# Provided data
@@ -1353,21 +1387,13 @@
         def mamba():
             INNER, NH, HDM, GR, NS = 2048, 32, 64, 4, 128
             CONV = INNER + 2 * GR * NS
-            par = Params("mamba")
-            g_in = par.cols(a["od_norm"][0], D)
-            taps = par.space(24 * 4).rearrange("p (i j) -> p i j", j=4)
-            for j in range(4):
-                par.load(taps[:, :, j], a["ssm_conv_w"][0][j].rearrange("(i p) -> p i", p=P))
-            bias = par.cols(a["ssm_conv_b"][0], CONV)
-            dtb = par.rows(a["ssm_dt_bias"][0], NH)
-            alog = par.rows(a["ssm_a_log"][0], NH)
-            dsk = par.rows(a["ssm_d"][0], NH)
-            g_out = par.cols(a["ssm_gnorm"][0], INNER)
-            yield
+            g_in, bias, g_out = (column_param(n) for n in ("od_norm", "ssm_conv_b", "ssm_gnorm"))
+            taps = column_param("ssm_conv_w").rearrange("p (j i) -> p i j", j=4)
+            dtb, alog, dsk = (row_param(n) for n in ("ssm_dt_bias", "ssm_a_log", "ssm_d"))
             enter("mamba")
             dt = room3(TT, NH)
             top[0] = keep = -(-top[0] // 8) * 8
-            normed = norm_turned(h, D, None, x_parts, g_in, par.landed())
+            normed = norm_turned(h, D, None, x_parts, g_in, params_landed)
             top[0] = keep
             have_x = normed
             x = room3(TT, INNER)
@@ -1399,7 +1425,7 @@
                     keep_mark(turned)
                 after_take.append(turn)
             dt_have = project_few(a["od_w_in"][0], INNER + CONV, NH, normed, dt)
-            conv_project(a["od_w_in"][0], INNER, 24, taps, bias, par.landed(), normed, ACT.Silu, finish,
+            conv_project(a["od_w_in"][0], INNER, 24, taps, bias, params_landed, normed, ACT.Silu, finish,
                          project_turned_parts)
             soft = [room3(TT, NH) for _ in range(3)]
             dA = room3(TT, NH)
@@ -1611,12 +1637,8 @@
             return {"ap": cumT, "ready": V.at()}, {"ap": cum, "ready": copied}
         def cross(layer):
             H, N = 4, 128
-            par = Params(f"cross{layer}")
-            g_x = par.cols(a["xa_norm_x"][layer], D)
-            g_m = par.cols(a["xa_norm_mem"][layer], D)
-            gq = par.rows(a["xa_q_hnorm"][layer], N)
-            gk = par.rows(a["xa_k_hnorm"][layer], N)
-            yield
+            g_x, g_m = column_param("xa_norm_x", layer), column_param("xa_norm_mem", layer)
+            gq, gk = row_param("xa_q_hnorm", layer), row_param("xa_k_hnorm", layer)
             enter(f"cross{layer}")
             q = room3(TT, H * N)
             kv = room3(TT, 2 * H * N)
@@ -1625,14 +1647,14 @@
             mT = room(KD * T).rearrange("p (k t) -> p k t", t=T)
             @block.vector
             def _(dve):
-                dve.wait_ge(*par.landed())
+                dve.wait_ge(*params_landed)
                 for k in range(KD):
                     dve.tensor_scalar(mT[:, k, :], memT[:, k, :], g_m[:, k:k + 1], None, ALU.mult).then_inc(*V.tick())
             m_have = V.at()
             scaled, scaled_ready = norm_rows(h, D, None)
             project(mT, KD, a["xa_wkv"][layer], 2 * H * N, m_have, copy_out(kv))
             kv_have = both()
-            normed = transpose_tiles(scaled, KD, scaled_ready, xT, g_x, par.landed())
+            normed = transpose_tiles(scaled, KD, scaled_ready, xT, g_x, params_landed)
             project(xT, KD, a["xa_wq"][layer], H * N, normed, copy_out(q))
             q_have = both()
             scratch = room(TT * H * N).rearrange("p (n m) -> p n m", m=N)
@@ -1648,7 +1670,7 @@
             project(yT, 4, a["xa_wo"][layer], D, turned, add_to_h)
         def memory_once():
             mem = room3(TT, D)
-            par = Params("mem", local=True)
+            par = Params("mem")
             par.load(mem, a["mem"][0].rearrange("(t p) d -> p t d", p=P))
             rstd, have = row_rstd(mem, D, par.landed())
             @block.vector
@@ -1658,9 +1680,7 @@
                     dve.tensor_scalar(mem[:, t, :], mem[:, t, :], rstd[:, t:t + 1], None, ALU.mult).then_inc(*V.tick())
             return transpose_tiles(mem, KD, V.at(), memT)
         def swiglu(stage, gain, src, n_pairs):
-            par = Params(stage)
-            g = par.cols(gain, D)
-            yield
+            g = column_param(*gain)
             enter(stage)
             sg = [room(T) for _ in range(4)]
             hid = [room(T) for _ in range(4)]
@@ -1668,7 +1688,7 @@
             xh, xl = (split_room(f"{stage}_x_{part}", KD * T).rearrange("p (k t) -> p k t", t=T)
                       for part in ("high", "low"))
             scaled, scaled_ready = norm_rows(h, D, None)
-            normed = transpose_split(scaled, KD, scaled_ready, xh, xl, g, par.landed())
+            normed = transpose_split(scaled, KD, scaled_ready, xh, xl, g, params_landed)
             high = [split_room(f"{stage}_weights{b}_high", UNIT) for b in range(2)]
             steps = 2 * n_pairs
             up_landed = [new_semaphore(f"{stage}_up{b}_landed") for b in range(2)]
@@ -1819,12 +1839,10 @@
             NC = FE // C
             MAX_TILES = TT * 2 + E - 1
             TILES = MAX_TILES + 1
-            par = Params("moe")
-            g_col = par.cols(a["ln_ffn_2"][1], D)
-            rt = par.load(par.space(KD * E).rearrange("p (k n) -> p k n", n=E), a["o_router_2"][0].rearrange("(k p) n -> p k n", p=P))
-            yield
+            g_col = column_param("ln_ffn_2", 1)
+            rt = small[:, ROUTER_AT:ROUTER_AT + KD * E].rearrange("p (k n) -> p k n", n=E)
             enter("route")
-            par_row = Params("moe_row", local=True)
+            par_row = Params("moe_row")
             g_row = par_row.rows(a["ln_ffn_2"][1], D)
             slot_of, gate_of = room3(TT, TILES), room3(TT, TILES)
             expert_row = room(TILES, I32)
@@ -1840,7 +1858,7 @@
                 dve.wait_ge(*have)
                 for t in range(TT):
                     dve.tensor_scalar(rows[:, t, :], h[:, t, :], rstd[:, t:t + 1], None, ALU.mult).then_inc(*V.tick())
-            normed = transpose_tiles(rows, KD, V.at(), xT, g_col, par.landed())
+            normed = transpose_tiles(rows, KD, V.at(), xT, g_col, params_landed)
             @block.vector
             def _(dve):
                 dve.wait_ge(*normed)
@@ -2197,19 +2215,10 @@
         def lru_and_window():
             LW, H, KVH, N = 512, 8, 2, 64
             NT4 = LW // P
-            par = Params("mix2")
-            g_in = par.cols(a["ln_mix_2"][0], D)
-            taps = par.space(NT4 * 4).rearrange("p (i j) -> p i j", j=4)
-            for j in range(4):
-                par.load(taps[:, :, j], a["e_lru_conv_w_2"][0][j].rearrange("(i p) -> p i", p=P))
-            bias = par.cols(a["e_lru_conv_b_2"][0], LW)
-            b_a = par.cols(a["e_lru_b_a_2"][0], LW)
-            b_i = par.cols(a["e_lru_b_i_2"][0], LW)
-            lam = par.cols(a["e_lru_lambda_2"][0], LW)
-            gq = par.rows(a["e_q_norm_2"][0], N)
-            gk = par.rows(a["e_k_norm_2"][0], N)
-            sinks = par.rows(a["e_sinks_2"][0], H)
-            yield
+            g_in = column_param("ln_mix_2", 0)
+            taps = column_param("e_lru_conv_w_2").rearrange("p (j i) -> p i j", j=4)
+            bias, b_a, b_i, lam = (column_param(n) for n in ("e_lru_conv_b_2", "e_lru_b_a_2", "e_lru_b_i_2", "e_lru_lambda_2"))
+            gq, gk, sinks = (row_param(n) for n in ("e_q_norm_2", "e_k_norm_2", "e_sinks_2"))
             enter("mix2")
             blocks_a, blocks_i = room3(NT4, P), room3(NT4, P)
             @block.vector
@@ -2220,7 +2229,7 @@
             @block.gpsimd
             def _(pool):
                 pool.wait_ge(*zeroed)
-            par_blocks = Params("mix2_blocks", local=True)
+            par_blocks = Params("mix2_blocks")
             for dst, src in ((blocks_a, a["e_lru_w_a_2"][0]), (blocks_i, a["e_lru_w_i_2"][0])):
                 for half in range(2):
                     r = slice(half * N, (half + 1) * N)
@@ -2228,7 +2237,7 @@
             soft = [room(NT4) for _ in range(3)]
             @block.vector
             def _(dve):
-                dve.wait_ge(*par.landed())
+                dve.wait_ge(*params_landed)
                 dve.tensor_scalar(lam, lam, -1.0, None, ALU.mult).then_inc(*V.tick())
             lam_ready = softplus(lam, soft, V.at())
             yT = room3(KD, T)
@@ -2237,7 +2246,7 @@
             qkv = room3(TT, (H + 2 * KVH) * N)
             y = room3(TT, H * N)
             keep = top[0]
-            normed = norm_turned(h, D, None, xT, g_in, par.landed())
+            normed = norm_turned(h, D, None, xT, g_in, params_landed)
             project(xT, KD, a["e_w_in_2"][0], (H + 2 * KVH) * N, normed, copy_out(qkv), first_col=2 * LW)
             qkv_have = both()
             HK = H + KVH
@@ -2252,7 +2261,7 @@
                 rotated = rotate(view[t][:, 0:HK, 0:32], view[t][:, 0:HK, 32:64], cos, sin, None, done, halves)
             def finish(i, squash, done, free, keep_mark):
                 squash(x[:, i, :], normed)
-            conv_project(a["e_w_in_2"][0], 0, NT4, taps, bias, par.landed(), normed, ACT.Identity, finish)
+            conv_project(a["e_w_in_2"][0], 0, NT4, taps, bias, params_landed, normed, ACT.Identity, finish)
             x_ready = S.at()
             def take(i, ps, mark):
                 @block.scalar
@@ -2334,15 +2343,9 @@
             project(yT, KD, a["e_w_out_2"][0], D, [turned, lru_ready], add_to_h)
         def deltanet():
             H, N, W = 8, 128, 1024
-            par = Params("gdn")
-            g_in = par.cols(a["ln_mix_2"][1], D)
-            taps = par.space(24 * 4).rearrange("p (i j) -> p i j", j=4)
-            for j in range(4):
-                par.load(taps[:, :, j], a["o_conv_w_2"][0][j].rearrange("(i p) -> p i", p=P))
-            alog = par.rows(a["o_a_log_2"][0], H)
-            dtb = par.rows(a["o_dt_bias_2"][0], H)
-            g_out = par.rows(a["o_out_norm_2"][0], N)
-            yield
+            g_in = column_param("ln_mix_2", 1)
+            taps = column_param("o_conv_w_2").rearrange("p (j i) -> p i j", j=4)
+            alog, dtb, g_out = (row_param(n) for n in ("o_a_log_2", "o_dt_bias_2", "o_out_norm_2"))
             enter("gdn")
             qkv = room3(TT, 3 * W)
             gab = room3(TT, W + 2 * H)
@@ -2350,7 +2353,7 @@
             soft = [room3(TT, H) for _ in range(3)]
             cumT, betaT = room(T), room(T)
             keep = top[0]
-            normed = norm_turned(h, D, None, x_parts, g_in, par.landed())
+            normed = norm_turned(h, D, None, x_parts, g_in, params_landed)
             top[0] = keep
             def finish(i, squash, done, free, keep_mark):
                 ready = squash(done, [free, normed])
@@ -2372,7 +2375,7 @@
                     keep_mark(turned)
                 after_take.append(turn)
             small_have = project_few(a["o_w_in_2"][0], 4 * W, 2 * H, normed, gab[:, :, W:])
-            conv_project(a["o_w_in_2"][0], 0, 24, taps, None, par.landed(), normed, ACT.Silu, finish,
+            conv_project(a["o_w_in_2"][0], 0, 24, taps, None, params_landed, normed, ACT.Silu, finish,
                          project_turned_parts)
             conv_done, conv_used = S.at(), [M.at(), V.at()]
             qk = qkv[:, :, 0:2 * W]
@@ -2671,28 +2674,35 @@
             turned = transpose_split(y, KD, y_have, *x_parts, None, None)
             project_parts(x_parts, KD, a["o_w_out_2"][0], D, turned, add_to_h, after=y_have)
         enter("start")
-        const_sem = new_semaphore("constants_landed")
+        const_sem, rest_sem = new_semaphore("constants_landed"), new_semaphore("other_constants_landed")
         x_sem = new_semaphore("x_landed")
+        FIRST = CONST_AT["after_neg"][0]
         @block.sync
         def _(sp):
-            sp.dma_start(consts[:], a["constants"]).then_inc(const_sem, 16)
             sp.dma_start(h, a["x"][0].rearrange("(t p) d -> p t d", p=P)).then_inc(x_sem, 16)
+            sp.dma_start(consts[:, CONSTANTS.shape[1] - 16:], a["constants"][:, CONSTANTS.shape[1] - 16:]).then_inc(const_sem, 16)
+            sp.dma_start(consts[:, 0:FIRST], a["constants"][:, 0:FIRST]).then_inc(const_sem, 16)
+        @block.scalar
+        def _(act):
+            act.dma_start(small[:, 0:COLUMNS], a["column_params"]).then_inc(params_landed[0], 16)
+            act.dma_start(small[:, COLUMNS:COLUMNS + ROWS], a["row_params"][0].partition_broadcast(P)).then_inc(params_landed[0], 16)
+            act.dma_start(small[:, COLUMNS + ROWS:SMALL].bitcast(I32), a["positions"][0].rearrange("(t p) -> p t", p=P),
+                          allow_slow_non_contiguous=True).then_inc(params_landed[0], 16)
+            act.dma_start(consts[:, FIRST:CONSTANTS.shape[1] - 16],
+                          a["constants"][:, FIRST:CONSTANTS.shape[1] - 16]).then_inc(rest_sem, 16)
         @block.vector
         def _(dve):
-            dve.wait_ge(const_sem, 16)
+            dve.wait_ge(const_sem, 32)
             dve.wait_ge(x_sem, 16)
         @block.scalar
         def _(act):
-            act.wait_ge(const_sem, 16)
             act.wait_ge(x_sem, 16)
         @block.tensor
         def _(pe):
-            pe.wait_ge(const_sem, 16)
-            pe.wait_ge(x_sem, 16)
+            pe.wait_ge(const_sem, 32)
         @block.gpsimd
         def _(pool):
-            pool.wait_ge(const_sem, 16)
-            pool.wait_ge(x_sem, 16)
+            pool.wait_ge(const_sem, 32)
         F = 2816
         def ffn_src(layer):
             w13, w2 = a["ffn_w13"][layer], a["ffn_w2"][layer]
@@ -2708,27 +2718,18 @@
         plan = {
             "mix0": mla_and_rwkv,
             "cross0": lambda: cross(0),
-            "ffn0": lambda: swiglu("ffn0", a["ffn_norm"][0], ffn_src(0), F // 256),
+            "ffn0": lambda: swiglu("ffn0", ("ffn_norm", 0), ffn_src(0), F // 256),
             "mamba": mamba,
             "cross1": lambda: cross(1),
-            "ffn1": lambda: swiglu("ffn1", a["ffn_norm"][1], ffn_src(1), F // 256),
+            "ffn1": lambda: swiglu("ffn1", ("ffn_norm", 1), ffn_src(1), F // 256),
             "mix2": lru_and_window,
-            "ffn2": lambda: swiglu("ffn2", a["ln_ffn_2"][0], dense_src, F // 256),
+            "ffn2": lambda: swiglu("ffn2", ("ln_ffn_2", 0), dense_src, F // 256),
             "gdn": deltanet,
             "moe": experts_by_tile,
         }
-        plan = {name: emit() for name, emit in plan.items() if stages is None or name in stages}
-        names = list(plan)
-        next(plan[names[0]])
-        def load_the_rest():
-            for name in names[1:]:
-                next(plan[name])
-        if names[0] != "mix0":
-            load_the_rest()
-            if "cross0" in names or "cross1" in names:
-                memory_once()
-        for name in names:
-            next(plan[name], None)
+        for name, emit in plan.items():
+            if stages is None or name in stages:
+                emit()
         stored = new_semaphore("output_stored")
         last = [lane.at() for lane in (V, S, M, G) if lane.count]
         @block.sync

# Work request
Report every line of the records that contains the word "mult".

# Answer box
                     dve.tensor_scalar(mT[:, k, :], memT[:, k, :], g_m[:, k:k + 1], None, ALU.mult).then_inc(*V.tick())
                     dve.tensor_scalar(mem[:, t, :], mem[:, t, :], rstd[:, t:t + 1], None, ALU.mult).then_inc(*V.tick())
                     dve.tensor_scalar(rows[:, t, :], h[:, t, :], rstd[:, t:t + 1], None, ALU.mult).then_inc(*V.tick())
                 dve.tensor_scalar(lam, lam, -1.0, None, ALU.mult).then_inc(*V.tick())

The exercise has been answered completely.